**What you will do:** Give the number of lines in the data below where the word "turned" appears, and nothing besides.

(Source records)
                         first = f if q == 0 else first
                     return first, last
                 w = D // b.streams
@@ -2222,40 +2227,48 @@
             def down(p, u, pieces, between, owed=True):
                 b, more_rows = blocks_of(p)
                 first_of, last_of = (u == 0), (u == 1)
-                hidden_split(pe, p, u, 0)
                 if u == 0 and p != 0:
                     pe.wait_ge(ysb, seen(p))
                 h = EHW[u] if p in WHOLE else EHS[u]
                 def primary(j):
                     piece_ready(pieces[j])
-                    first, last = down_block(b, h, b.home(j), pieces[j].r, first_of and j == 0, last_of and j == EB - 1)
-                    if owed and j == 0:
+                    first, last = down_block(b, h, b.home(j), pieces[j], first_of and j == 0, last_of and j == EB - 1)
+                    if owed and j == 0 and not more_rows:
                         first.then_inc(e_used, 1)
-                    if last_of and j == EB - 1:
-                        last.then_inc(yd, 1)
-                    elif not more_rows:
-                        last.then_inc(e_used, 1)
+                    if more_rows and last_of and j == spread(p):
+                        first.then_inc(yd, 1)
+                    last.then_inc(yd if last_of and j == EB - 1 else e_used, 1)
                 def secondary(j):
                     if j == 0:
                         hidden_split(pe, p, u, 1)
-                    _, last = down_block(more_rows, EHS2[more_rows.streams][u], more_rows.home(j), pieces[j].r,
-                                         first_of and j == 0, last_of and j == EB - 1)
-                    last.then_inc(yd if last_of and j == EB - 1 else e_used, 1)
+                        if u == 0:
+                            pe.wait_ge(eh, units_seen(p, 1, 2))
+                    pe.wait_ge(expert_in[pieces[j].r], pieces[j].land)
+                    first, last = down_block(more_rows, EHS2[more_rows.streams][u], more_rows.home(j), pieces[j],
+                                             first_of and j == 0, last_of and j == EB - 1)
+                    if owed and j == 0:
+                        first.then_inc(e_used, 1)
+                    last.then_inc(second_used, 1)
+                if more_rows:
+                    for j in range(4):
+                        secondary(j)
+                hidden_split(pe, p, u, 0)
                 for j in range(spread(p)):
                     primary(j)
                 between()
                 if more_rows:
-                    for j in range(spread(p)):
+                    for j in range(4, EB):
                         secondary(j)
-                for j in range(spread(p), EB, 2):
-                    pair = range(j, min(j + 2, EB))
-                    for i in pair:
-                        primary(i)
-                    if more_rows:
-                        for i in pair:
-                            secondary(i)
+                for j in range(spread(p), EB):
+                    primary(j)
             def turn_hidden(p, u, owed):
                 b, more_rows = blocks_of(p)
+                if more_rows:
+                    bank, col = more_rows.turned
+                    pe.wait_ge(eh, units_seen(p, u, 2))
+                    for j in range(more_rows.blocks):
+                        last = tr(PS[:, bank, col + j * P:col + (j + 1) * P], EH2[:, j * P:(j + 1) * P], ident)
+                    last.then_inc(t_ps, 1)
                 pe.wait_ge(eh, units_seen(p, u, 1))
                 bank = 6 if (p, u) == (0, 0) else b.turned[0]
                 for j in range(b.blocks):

**Solution:** 2